EXERCISE DATA Start Marker

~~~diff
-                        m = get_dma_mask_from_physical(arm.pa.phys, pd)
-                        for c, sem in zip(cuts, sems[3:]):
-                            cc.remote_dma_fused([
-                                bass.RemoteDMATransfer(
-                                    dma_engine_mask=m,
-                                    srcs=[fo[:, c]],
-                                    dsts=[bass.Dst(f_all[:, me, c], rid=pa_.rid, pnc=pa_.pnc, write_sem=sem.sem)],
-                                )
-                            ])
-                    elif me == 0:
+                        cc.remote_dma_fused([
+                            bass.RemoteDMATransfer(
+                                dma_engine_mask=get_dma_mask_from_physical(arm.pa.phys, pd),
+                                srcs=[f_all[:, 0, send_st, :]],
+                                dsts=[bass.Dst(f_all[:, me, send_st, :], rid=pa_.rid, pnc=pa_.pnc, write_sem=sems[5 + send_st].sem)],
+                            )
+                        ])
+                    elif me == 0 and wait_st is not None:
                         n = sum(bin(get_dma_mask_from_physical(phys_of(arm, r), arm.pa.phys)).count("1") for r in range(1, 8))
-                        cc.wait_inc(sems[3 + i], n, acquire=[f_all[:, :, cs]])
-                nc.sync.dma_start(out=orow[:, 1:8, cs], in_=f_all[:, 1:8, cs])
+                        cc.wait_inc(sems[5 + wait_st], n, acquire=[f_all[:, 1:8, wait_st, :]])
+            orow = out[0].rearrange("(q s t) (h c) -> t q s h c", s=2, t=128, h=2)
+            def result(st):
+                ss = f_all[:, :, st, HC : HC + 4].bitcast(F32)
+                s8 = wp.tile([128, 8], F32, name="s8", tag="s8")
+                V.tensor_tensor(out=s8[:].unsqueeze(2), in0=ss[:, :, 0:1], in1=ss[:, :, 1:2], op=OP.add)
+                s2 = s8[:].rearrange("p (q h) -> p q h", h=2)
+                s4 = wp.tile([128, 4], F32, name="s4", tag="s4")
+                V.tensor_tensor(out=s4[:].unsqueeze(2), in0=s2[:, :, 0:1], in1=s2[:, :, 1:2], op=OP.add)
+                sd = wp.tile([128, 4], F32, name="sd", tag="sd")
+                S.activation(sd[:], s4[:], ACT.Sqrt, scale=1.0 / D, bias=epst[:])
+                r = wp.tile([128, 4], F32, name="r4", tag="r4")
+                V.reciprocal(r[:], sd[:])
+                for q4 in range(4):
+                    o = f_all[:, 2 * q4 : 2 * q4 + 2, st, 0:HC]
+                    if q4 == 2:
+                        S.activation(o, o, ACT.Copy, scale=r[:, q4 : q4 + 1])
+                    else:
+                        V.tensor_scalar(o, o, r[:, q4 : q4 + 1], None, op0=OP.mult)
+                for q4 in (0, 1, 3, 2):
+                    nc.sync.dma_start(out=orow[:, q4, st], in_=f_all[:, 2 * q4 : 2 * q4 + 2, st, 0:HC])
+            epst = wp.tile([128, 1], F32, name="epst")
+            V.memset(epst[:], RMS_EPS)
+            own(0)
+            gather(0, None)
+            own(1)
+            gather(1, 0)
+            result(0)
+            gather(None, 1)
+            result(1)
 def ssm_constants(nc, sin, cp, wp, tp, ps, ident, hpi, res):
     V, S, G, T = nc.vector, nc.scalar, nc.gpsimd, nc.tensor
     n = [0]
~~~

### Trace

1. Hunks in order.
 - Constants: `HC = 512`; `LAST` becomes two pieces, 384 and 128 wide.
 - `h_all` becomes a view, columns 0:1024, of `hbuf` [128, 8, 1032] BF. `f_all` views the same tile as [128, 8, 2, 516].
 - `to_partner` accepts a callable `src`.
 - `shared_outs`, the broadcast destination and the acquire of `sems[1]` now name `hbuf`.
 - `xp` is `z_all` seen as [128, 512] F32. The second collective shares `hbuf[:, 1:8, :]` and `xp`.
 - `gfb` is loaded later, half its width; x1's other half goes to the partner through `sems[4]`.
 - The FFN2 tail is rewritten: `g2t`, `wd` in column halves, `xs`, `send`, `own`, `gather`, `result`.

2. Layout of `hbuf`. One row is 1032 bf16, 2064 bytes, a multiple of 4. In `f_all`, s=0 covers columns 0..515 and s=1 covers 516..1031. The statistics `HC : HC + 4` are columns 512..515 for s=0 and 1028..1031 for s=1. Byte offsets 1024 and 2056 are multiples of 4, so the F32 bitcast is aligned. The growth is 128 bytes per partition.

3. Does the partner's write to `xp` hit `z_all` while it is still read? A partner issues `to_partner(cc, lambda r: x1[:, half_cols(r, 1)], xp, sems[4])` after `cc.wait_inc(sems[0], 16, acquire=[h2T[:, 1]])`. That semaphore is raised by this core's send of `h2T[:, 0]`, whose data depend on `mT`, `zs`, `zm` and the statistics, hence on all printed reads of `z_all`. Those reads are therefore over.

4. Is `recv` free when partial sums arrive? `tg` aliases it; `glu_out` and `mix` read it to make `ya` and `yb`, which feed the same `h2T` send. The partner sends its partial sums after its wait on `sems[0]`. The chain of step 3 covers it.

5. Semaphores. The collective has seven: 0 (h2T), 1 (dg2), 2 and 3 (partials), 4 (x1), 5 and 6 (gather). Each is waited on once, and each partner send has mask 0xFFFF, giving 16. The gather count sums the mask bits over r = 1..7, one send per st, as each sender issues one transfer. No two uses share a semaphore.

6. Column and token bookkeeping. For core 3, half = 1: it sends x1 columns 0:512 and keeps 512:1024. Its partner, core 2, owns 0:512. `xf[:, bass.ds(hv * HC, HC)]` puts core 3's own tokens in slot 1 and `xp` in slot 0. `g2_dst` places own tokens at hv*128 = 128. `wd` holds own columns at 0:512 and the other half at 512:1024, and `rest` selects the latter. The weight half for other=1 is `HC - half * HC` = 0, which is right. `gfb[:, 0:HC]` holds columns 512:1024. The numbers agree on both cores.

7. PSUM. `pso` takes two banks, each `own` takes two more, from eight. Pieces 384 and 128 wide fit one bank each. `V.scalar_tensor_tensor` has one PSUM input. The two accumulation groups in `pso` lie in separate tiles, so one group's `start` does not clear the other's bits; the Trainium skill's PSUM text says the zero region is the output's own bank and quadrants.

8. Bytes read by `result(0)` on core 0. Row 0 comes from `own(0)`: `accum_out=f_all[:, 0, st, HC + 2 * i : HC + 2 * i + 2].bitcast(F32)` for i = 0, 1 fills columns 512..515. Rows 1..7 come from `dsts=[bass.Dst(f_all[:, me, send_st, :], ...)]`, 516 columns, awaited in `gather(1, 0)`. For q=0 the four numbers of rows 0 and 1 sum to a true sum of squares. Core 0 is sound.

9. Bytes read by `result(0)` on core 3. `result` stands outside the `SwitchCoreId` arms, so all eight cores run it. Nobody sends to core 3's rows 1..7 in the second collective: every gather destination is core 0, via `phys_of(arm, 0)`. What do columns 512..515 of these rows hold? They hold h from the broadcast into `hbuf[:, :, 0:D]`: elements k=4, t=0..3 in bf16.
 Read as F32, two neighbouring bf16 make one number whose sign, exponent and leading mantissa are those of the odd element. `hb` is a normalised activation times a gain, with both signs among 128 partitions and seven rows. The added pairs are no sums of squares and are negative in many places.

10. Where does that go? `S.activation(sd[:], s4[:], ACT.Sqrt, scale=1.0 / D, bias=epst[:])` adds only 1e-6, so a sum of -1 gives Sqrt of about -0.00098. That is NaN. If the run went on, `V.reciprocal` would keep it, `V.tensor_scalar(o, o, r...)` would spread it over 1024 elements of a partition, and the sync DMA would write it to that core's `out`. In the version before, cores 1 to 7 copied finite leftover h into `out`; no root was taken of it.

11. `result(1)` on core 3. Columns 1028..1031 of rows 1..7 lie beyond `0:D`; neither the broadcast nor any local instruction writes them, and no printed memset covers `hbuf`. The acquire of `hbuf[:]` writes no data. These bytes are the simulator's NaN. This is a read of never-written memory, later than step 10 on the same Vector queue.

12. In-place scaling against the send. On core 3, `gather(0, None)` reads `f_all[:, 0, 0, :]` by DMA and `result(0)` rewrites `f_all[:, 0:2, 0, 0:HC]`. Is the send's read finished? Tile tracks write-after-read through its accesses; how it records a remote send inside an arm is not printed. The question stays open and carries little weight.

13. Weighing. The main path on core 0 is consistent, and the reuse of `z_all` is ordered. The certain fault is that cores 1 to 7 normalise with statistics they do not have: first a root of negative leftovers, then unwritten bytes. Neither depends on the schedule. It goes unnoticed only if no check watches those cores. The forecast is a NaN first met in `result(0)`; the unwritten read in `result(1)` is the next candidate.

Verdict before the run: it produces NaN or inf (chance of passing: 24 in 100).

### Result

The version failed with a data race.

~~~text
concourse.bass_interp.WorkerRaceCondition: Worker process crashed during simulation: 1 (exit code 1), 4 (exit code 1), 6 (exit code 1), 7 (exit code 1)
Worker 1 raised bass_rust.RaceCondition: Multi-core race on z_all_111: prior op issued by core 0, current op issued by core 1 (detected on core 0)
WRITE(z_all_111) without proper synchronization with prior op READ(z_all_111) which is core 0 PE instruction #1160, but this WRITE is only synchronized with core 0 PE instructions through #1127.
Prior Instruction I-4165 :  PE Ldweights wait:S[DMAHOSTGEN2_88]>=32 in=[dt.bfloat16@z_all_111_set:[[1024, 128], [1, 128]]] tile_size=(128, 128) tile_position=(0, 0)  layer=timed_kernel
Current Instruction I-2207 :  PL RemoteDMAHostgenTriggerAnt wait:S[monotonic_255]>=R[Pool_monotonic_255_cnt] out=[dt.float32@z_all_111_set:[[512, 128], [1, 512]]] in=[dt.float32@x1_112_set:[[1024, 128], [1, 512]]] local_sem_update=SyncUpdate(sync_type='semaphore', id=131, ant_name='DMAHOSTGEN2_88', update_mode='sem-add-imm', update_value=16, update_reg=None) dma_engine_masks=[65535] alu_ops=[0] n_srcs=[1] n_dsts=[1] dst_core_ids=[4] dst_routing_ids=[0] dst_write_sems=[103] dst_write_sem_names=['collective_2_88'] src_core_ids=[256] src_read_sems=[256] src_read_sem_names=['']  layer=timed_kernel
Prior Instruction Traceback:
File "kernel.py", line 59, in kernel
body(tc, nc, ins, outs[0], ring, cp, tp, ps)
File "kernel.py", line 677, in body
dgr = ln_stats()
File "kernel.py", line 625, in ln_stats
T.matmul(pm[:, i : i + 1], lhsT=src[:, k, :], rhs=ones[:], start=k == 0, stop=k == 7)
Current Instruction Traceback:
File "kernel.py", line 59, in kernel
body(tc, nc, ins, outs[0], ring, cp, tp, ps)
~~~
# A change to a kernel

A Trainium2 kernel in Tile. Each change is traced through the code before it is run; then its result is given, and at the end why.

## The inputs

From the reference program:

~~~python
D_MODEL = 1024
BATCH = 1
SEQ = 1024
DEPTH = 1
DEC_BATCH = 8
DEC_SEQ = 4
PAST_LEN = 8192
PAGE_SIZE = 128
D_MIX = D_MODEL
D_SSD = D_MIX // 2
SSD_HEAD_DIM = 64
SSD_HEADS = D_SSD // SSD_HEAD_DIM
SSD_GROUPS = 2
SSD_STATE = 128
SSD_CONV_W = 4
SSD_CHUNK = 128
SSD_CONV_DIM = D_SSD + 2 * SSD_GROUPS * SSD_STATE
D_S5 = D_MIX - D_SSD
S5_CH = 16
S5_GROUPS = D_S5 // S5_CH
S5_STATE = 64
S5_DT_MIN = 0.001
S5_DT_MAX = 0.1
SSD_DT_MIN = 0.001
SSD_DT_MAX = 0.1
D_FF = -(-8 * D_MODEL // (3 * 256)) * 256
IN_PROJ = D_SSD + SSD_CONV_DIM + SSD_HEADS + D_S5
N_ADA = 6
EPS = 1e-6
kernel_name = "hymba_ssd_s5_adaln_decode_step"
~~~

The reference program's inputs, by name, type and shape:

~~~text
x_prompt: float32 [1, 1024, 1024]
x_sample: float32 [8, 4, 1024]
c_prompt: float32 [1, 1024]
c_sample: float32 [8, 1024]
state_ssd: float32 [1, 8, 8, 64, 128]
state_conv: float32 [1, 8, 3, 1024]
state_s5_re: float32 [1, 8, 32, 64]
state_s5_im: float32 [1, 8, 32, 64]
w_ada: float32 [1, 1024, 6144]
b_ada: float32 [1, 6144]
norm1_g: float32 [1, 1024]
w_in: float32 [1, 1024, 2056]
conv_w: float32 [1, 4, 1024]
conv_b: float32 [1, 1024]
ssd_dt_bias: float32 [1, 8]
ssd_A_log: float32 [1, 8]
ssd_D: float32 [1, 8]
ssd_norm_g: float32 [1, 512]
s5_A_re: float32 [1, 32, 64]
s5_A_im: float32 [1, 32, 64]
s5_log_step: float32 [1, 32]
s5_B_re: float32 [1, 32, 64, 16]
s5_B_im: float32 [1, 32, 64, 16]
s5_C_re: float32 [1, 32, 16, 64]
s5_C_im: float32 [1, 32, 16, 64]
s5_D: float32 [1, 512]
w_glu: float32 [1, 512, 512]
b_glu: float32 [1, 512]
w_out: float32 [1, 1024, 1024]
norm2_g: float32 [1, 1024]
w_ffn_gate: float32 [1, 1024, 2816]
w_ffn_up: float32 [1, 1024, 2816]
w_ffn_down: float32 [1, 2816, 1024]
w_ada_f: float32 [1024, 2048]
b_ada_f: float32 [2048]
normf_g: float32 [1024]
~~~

EXERCISE DATA End Marker

◆ WHAT YOU SHOULD DO
Above are the entries. Quote exactly the lines from the one bearing "8. Bytes read" through the one bearing "10. Where does".

◆ RESPONSE TO THE EXERCISE
8. Bytes read by `result(0)` on core 0. Row 0 comes from `own(0)`: `accum_out=f_all[:, 0, st, HC + 2 * i : HC + 2 * i + 2].bitcast(F32)` for i = 0, 1 fills columns 512..515. Rows 1..7 come from `dsts=[bass.Dst(f_all[:, me, send_st, :], ...)]`, 516 columns, awaited in `gather(1, 0)`. For q=0 the four numbers of rows 0 and 1 sum to a true sum of squares. Core 0 is sound.

9. Bytes read by `result(0)` on core 3. `result` stands outside the `SwitchCoreId` arms, so all eight cores run it. Nobody sends to core 3's rows 1..7 in the second collective: every gather destination is core 0, via `phys_of(arm, 0)`. What do columns 512..515 of these rows hold? They hold h from the broadcast into `hbuf[:, :, 0:D]`: elements k=4, t=0..3 in bf16.
 Read as F32, two neighbouring bf16 make one number whose sign, exponent and leading mantissa are those of the odd element. `hb` is a normalised activation times a gain, with both signs among 128 partitions and seven rows. The added pairs are no sums of squares and are negative in many places.

10. Where does that go? `S.activation(sd[:], s4[:], ACT.Sqrt, scale=1.0 / D, bias=epst[:])` adds only 1e-6, so a sum of -1 gives Sqrt of about -0.00098. That is NaN. If the run went on, `V.reciprocal` would keep it, `V.tensor_scalar(o, o, r...)` would spread it over 1024 elements of a partition, and the sync DMA would write it to that core's `out`. In the version before, cores 1 to 7 copied finite leftover h into `out`; no root was taken of it.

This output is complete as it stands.